#### AIM OF THE TASK
Do any lines in the data below contain "cuts"? If so, copy every one of them.

#### Extracted records
<<<<

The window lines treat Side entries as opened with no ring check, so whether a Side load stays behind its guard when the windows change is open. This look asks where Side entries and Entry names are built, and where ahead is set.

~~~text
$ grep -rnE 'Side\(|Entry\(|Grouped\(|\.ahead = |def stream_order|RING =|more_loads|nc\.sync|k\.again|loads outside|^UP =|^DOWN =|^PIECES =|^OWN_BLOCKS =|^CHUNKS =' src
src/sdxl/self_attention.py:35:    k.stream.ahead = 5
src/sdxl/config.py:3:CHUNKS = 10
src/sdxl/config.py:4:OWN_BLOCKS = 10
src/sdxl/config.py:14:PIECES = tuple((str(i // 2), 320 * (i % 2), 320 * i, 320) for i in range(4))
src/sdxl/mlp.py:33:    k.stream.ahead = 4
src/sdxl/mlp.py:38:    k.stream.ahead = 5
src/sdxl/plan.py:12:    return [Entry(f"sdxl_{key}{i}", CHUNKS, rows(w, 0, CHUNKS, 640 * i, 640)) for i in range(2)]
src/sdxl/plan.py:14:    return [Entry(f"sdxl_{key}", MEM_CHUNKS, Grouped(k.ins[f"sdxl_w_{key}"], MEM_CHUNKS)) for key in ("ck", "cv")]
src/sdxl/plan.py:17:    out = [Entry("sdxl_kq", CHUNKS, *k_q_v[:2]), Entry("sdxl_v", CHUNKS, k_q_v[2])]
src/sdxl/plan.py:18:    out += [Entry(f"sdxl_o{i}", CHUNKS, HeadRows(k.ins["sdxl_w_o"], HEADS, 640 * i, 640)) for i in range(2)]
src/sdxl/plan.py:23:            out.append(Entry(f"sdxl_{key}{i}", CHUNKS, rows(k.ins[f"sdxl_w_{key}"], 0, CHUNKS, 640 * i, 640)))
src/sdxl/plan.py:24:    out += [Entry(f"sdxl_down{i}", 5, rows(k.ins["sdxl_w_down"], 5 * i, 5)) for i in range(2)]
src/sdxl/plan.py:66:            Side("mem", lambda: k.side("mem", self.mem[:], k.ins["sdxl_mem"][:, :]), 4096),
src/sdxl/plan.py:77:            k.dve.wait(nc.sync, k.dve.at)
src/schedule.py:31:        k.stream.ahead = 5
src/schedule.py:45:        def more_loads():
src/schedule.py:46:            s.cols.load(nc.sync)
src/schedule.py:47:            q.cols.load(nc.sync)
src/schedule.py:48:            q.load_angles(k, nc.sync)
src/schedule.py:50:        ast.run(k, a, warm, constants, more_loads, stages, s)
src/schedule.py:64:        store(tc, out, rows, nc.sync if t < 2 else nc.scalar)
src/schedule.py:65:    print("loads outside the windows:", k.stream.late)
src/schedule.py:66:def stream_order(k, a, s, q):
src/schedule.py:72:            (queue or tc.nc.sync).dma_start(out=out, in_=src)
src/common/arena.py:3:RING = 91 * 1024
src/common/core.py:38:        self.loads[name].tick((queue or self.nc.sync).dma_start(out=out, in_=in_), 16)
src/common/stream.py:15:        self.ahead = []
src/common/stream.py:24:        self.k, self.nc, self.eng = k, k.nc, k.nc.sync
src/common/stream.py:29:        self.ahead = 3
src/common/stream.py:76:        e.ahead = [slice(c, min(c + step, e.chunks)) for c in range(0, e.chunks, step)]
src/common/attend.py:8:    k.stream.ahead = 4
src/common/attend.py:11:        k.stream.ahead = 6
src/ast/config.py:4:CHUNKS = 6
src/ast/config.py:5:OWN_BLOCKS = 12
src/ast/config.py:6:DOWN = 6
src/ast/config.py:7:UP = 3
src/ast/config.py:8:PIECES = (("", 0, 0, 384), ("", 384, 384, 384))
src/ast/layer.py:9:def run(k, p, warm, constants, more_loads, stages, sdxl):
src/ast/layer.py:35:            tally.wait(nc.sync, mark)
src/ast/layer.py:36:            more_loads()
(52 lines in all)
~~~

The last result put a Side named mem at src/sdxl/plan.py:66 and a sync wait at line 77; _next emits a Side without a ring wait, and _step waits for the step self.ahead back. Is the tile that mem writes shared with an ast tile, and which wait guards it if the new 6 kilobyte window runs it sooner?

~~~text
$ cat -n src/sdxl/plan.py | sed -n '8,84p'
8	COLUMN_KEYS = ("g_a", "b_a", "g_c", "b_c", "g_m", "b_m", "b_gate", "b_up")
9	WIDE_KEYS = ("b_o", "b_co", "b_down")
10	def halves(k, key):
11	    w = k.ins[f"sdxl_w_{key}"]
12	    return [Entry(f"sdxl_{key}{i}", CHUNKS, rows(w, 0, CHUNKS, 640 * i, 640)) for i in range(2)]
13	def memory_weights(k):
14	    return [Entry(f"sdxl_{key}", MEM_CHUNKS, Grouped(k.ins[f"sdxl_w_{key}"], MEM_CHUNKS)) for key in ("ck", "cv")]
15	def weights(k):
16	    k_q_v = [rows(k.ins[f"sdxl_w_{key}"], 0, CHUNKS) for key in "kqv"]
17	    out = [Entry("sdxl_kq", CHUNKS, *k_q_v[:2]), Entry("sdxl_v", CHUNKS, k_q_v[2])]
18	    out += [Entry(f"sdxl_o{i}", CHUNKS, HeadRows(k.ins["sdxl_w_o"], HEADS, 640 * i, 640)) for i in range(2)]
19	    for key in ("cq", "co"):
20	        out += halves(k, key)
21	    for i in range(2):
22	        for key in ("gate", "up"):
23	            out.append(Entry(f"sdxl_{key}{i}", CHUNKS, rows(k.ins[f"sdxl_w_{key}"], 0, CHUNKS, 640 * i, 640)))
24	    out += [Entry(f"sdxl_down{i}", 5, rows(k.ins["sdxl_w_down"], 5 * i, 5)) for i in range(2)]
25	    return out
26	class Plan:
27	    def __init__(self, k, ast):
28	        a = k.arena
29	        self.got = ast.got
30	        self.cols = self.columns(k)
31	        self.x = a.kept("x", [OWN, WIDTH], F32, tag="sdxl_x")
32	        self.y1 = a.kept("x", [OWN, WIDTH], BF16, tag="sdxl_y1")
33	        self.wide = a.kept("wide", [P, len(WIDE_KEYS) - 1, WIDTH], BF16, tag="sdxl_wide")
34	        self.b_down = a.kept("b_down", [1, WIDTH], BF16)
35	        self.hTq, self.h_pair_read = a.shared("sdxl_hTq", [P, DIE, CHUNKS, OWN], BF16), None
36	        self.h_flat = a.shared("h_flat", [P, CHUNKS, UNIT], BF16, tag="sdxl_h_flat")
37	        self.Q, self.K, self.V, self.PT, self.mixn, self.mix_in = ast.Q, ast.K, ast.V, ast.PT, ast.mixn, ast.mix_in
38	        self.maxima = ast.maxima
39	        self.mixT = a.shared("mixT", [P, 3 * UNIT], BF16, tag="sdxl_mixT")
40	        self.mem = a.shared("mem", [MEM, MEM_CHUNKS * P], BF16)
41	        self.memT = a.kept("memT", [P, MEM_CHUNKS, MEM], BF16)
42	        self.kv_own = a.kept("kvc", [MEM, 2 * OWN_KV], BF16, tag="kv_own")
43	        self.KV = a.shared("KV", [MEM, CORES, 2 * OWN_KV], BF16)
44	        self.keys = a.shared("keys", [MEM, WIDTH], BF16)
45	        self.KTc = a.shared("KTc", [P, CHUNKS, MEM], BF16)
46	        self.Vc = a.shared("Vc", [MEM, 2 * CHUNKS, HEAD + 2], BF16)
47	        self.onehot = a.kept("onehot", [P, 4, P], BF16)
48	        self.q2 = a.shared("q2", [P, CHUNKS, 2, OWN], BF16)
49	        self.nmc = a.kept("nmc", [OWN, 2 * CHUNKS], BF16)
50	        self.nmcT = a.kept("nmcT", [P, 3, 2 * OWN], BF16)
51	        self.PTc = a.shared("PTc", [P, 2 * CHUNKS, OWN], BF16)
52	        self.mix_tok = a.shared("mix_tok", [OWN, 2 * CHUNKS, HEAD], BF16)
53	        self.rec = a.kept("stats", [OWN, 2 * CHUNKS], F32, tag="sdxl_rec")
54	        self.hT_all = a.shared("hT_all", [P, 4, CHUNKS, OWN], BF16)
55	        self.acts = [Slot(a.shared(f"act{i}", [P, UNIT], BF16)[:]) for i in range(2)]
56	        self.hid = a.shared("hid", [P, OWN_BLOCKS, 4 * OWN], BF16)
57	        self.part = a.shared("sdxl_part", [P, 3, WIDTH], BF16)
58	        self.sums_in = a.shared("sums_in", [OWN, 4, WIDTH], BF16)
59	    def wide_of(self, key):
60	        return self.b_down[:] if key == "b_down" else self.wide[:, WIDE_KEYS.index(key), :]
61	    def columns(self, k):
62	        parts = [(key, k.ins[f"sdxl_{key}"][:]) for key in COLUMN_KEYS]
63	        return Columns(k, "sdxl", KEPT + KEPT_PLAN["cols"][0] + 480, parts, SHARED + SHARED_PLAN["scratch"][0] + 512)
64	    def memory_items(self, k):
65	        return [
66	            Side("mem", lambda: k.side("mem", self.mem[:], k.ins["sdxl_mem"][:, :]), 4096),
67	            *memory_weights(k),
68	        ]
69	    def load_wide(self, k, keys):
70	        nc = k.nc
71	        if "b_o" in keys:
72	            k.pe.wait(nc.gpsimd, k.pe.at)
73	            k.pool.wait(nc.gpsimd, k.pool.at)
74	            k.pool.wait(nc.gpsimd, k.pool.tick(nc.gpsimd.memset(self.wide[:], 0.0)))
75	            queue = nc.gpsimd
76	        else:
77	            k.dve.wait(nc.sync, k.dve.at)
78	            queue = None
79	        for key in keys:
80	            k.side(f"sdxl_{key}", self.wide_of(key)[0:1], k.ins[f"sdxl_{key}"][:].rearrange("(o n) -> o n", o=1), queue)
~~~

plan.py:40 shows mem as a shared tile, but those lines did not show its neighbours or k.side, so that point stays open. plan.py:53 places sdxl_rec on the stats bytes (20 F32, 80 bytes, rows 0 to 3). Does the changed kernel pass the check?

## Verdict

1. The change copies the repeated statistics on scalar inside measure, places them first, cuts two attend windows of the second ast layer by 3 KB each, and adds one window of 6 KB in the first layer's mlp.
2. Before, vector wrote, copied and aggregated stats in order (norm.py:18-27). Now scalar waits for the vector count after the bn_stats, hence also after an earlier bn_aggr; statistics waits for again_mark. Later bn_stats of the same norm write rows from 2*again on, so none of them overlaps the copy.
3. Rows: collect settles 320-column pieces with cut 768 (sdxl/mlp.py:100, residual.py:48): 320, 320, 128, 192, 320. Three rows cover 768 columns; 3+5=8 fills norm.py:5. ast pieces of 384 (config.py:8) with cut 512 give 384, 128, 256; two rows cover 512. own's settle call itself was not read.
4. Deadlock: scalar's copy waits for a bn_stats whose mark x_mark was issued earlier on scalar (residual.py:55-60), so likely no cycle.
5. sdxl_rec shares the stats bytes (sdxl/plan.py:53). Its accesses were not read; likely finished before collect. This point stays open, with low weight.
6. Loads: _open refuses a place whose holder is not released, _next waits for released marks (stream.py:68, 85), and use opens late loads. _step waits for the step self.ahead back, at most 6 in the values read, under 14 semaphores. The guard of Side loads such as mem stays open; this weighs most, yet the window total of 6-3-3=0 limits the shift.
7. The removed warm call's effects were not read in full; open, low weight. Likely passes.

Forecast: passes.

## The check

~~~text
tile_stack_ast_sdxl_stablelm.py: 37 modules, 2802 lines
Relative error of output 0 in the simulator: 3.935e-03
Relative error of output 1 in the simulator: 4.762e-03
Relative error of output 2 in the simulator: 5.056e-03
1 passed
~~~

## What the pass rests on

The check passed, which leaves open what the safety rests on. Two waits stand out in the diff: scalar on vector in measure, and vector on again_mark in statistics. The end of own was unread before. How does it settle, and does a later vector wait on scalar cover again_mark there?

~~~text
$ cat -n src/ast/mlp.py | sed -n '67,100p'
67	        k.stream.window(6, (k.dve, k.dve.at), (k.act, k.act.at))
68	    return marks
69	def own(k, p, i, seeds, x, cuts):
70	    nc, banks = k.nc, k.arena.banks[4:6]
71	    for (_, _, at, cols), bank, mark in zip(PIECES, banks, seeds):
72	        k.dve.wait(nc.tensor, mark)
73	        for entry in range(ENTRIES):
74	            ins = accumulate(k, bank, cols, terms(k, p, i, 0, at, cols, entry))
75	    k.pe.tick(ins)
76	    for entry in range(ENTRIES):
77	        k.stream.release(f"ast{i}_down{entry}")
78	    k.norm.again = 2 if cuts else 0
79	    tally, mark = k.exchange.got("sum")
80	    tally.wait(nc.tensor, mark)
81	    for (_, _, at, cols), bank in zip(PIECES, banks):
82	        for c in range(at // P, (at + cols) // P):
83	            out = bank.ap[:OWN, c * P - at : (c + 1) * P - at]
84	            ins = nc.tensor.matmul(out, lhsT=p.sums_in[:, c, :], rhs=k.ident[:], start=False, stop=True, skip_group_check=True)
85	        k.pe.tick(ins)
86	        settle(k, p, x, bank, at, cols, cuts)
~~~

>>>>

#### YOUR SOLUTION
1. The change copies the repeated statistics on scalar inside measure, places them first, cuts two attend windows of the second ast layer by 3 KB each, and adds one window of 6 KB in the first layer's mlp.
69	def own(k, p, i, seeds, x, cuts):
78	    k.norm.again = 2 if cuts else 0
86	        settle(k, p, x, bank, at, cols, cuts)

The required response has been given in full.